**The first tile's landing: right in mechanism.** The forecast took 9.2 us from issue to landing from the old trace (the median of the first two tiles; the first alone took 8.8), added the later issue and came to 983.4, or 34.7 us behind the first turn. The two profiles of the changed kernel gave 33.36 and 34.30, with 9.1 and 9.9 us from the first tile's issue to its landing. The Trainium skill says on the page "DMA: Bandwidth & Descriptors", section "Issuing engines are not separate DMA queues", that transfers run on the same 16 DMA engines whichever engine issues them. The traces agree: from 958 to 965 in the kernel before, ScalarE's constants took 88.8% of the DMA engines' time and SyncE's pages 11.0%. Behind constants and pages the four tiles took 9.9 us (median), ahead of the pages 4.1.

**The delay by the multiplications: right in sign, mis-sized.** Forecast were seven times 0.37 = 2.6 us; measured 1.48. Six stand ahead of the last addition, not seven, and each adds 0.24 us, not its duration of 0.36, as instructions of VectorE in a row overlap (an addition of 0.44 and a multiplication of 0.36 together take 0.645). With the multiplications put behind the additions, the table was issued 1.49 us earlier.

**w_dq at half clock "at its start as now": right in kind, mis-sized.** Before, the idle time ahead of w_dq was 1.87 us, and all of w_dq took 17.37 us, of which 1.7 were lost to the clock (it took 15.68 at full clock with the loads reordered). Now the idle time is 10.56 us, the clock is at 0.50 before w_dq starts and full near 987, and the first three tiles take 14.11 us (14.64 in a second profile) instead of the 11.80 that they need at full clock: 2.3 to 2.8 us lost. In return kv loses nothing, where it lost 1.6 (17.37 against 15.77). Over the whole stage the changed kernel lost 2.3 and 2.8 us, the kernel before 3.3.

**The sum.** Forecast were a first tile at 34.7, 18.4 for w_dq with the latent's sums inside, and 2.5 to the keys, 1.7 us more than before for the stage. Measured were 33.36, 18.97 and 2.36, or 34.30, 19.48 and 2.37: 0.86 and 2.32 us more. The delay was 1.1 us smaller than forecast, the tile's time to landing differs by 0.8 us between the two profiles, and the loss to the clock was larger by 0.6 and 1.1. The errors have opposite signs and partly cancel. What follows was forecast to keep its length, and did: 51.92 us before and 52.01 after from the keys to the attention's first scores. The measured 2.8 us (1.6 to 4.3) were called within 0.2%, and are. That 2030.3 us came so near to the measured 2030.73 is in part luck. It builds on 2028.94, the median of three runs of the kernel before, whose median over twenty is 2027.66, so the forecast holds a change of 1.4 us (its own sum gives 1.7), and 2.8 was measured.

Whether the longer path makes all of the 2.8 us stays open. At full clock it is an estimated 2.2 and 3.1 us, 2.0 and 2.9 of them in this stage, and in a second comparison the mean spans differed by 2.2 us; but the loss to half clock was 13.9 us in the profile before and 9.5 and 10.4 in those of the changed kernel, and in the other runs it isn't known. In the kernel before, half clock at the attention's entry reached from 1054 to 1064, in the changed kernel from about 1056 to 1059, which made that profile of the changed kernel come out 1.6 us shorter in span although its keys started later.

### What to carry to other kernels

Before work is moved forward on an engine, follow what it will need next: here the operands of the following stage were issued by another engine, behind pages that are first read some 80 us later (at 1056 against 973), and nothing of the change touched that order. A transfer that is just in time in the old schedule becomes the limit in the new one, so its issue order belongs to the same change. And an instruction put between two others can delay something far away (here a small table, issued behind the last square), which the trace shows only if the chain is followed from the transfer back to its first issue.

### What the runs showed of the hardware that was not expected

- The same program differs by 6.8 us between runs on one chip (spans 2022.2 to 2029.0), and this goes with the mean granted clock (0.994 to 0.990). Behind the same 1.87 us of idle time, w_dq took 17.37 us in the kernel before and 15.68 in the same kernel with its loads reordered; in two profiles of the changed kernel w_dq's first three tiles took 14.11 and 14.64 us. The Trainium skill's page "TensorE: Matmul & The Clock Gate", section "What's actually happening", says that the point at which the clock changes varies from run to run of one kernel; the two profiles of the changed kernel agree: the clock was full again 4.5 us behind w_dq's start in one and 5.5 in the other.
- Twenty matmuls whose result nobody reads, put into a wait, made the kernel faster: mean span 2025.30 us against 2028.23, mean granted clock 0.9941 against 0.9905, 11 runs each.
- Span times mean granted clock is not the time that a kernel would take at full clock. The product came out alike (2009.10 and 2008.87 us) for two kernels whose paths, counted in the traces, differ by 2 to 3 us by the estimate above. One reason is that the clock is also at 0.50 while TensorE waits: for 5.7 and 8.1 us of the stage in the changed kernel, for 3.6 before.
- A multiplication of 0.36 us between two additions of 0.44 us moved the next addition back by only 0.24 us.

=======

The problem – All lines above from the one holding "Whether the longer" to the one holding "### What the", inclusive, are to be copied exactly; no other line is wanted.

The completed task –
Whether the longer path makes all of the 2.8 us stays open. At full clock it is an estimated 2.2 and 3.1 us, 2.0 and 2.9 of them in this stage, and in a second comparison the mean spans differed by 2.2 us; but the loss to half clock was 13.9 us in the profile before and 9.5 and 10.4 in those of the changed kernel, and in the other runs it isn't known. In the kernel before, half clock at the attention's entry reached from 1054 to 1064, in the changed kernel from about 1056 to 1059, which made that profile of the changed kernel come out 1.6 us shorter in span although its keys started later.

### What to carry to other kernels

Before work is moved forward on an engine, follow what it will need next: here the operands of the following stage were issued by another engine, behind pages that are first read some 80 us later (at 1056 against 973), and nothing of the change touched that order. A transfer that is just in time in the old schedule becomes the limit in the new one, so its issue order belongs to the same change. And an instruction put between two others can delay something far away (here a small table, issued behind the last square), which the trace shows only if the chain is followed from the transfer back to its first issue.

### What the runs showed of the hardware that was not expected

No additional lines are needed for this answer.